Work required →
Repeat the entries. Each one must match exactly.

(Data extracted from a collection)
_____

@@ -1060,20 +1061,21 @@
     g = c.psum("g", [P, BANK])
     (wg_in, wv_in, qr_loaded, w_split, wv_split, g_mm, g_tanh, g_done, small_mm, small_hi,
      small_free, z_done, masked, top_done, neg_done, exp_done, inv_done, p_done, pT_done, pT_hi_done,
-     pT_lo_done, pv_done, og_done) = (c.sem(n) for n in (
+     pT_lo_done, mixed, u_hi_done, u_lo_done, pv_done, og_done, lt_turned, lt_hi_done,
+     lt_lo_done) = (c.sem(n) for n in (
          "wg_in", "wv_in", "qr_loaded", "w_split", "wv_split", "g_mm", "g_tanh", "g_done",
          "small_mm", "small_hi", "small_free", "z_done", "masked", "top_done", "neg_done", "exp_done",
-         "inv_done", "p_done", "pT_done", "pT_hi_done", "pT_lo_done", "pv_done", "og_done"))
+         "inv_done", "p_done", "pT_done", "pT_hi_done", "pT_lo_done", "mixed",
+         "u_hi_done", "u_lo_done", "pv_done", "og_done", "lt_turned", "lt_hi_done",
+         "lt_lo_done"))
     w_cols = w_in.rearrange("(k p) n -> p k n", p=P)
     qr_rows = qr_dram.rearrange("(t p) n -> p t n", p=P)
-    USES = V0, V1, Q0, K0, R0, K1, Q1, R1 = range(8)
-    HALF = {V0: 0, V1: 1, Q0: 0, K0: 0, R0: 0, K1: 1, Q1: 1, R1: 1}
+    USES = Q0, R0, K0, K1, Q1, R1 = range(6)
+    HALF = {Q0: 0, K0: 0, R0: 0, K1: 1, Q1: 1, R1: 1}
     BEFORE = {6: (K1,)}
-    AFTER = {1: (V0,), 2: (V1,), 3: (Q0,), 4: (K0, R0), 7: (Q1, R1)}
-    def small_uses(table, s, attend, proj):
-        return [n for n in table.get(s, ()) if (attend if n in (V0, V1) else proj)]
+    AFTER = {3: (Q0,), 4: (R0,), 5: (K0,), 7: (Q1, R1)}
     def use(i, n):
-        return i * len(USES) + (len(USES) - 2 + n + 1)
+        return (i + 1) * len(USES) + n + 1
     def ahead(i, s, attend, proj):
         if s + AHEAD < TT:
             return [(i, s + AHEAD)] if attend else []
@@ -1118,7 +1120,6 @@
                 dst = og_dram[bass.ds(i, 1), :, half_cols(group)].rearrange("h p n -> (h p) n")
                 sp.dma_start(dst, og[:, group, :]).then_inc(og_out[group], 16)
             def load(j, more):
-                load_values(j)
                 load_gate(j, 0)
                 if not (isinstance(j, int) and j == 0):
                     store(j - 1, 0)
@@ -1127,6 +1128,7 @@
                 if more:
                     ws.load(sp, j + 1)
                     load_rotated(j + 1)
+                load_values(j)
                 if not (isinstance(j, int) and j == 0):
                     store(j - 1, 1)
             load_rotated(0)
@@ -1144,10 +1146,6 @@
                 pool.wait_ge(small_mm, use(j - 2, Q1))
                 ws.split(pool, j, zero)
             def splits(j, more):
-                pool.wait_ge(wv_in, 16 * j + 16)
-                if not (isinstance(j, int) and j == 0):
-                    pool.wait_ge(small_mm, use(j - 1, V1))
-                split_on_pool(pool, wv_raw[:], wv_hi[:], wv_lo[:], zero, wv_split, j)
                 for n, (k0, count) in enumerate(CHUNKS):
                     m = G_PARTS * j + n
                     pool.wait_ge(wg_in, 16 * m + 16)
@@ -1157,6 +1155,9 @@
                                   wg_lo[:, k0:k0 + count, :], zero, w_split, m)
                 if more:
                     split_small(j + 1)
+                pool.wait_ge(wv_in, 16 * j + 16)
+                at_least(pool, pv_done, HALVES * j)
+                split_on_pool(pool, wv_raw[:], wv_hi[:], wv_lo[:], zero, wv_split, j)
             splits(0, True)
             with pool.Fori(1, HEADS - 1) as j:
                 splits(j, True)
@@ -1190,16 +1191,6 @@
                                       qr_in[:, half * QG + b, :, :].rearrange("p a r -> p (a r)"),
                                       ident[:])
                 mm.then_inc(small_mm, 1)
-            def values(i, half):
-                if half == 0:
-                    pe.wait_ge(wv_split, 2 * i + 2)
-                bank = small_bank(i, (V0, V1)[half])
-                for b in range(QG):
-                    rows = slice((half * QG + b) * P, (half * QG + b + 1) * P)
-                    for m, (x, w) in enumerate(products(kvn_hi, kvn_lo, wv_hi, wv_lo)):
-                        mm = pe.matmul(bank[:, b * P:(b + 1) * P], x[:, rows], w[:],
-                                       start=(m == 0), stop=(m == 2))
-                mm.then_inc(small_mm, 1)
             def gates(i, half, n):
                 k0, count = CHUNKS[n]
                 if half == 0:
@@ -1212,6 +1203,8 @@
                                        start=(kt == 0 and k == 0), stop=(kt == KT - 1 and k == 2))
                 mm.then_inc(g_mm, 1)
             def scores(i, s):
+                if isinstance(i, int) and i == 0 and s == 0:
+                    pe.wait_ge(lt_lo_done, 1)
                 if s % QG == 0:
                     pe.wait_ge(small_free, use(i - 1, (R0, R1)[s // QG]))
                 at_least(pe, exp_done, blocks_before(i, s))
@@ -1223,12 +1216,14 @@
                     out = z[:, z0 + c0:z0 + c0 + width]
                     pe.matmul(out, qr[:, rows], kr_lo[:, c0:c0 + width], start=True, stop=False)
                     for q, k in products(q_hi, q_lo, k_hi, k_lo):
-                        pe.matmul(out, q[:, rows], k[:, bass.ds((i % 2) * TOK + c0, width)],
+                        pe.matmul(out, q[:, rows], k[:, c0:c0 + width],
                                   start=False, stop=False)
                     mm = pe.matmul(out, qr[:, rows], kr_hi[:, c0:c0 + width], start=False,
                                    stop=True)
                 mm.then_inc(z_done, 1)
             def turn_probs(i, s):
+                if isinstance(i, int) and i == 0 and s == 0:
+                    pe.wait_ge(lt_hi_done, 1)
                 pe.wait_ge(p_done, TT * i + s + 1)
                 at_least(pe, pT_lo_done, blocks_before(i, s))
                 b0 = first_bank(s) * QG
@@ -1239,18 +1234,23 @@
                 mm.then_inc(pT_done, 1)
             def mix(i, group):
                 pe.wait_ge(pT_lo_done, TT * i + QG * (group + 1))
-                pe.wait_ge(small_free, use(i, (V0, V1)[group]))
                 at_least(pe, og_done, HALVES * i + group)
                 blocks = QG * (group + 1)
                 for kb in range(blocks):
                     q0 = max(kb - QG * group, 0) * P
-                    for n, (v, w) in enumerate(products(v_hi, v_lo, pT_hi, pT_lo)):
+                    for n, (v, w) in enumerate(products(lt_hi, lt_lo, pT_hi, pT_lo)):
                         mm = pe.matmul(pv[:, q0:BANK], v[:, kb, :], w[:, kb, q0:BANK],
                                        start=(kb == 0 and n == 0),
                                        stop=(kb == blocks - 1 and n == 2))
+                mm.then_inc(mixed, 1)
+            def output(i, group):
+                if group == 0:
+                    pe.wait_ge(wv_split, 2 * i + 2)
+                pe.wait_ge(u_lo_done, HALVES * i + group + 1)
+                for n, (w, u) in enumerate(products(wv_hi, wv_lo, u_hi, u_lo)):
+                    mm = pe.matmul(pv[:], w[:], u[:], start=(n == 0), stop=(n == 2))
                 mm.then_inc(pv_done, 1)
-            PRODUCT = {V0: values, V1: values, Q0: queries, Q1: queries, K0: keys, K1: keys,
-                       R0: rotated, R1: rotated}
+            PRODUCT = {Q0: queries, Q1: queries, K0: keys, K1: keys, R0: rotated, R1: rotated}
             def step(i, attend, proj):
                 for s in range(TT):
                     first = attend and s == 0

_____

Finished task →
@@ -1060,20 +1061,21 @@
     g = c.psum("g", [P, BANK])
     (wg_in, wv_in, qr_loaded, w_split, wv_split, g_mm, g_tanh, g_done, small_mm, small_hi,
      small_free, z_done, masked, top_done, neg_done, exp_done, inv_done, p_done, pT_done, pT_hi_done,
-     pT_lo_done, pv_done, og_done) = (c.sem(n) for n in (
+     pT_lo_done, mixed, u_hi_done, u_lo_done, pv_done, og_done, lt_turned, lt_hi_done,
+     lt_lo_done) = (c.sem(n) for n in (
          "wg_in", "wv_in", "qr_loaded", "w_split", "wv_split", "g_mm", "g_tanh", "g_done",
          "small_mm", "small_hi", "small_free", "z_done", "masked", "top_done", "neg_done", "exp_done",
-         "inv_done", "p_done", "pT_done", "pT_hi_done", "pT_lo_done", "pv_done", "og_done"))
+         "inv_done", "p_done", "pT_done", "pT_hi_done", "pT_lo_done", "mixed",
+         "u_hi_done", "u_lo_done", "pv_done", "og_done", "lt_turned", "lt_hi_done",
+         "lt_lo_done"))
     w_cols = w_in.rearrange("(k p) n -> p k n", p=P)
     qr_rows = qr_dram.rearrange("(t p) n -> p t n", p=P)
-    USES = V0, V1, Q0, K0, R0, K1, Q1, R1 = range(8)
-    HALF = {V0: 0, V1: 1, Q0: 0, K0: 0, R0: 0, K1: 1, Q1: 1, R1: 1}
+    USES = Q0, R0, K0, K1, Q1, R1 = range(6)
+    HALF = {Q0: 0, K0: 0, R0: 0, K1: 1, Q1: 1, R1: 1}
     BEFORE = {6: (K1,)}
-    AFTER = {1: (V0,), 2: (V1,), 3: (Q0,), 4: (K0, R0), 7: (Q1, R1)}
-    def small_uses(table, s, attend, proj):
-        return [n for n in table.get(s, ()) if (attend if n in (V0, V1) else proj)]
+    AFTER = {3: (Q0,), 4: (R0,), 5: (K0,), 7: (Q1, R1)}
     def use(i, n):
-        return i * len(USES) + (len(USES) - 2 + n + 1)
+        return (i + 1) * len(USES) + n + 1
     def ahead(i, s, attend, proj):
         if s + AHEAD < TT:
             return [(i, s + AHEAD)] if attend else []
@@ -1118,7 +1120,6 @@
                 dst = og_dram[bass.ds(i, 1), :, half_cols(group)].rearrange("h p n -> (h p) n")
                 sp.dma_start(dst, og[:, group, :]).then_inc(og_out[group], 16)
             def load(j, more):
-                load_values(j)
                 load_gate(j, 0)
                 if not (isinstance(j, int) and j == 0):
                     store(j - 1, 0)
@@ -1127,6 +1128,7 @@
                 if more:
                     ws.load(sp, j + 1)
                     load_rotated(j + 1)
+                load_values(j)
                 if not (isinstance(j, int) and j == 0):
                     store(j - 1, 1)
             load_rotated(0)
@@ -1144,10 +1146,6 @@
                 pool.wait_ge(small_mm, use(j - 2, Q1))
                 ws.split(pool, j, zero)
             def splits(j, more):
-                pool.wait_ge(wv_in, 16 * j + 16)
-                if not (isinstance(j, int) and j == 0):
-                    pool.wait_ge(small_mm, use(j - 1, V1))
-                split_on_pool(pool, wv_raw[:], wv_hi[:], wv_lo[:], zero, wv_split, j)
                 for n, (k0, count) in enumerate(CHUNKS):
                     m = G_PARTS * j + n
                     pool.wait_ge(wg_in, 16 * m + 16)
@@ -1157,6 +1155,9 @@
                                   wg_lo[:, k0:k0 + count, :], zero, w_split, m)
                 if more:
                     split_small(j + 1)
+                pool.wait_ge(wv_in, 16 * j + 16)
+                at_least(pool, pv_done, HALVES * j)
+                split_on_pool(pool, wv_raw[:], wv_hi[:], wv_lo[:], zero, wv_split, j)
             splits(0, True)
             with pool.Fori(1, HEADS - 1) as j:
                 splits(j, True)
@@ -1190,16 +1191,6 @@
                                       qr_in[:, half * QG + b, :, :].rearrange("p a r -> p (a r)"),
                                       ident[:])
                 mm.then_inc(small_mm, 1)
-            def values(i, half):
-                if half == 0:
-                    pe.wait_ge(wv_split, 2 * i + 2)
-                bank = small_bank(i, (V0, V1)[half])
-                for b in range(QG):
-                    rows = slice((half * QG + b) * P, (half * QG + b + 1) * P)
-                    for m, (x, w) in enumerate(products(kvn_hi, kvn_lo, wv_hi, wv_lo)):
-                        mm = pe.matmul(bank[:, b * P:(b + 1) * P], x[:, rows], w[:],
-                                       start=(m == 0), stop=(m == 2))
-                mm.then_inc(small_mm, 1)
             def gates(i, half, n):
                 k0, count = CHUNKS[n]
                 if half == 0:
@@ -1212,6 +1203,8 @@
                                        start=(kt == 0 and k == 0), stop=(kt == KT - 1 and k == 2))
                 mm.then_inc(g_mm, 1)
             def scores(i, s):
+                if isinstance(i, int) and i == 0 and s == 0:
+                    pe.wait_ge(lt_lo_done, 1)
                 if s % QG == 0:
                     pe.wait_ge(small_free, use(i - 1, (R0, R1)[s // QG]))
                 at_least(pe, exp_done, blocks_before(i, s))
@@ -1223,12 +1216,14 @@
                     out = z[:, z0 + c0:z0 + c0 + width]
                     pe.matmul(out, qr[:, rows], kr_lo[:, c0:c0 + width], start=True, stop=False)
                     for q, k in products(q_hi, q_lo, k_hi, k_lo):
-                        pe.matmul(out, q[:, rows], k[:, bass.ds((i % 2) * TOK + c0, width)],
+                        pe.matmul(out, q[:, rows], k[:, c0:c0 + width],
                                   start=False, stop=False)
                     mm = pe.matmul(out, qr[:, rows], kr_hi[:, c0:c0 + width], start=False,
                                    stop=True)
                 mm.then_inc(z_done, 1)
             def turn_probs(i, s):
+                if isinstance(i, int) and i == 0 and s == 0:
+                    pe.wait_ge(lt_hi_done, 1)
                 pe.wait_ge(p_done, TT * i + s + 1)
                 at_least(pe, pT_lo_done, blocks_before(i, s))
                 b0 = first_bank(s) * QG
@@ -1239,18 +1234,23 @@
                 mm.then_inc(pT_done, 1)
             def mix(i, group):
                 pe.wait_ge(pT_lo_done, TT * i + QG * (group + 1))
-                pe.wait_ge(small_free, use(i, (V0, V1)[group]))
                 at_least(pe, og_done, HALVES * i + group)
                 blocks = QG * (group + 1)
                 for kb in range(blocks):
                     q0 = max(kb - QG * group, 0) * P
-                    for n, (v, w) in enumerate(products(v_hi, v_lo, pT_hi, pT_lo)):
+                    for n, (v, w) in enumerate(products(lt_hi, lt_lo, pT_hi, pT_lo)):
                         mm = pe.matmul(pv[:, q0:BANK], v[:, kb, :], w[:, kb, q0:BANK],
                                        start=(kb == 0 and n == 0),
                                        stop=(kb == blocks - 1 and n == 2))
+                mm.then_inc(mixed, 1)
+            def output(i, group):
+                if group == 0:
+                    pe.wait_ge(wv_split, 2 * i + 2)
+                pe.wait_ge(u_lo_done, HALVES * i + group + 1)
+                for n, (w, u) in enumerate(products(wv_hi, wv_lo, u_hi, u_lo)):
+                    mm = pe.matmul(pv[:], w[:], u[:], start=(n == 0), stop=(n == 2))
                 mm.then_inc(pv_done, 1)
-            PRODUCT = {V0: values, V1: values, Q0: queries, Q1: queries, K0: keys, K1: keys,
-                       R0: rotated, R1: rotated}
+            PRODUCT = {Q0: queries, Q1: queries, K0: keys, K1: keys, R0: rotated, R1: rotated}
             def step(i, attend, proj):
                 for s in range(TT):
                     first = attend and s == 0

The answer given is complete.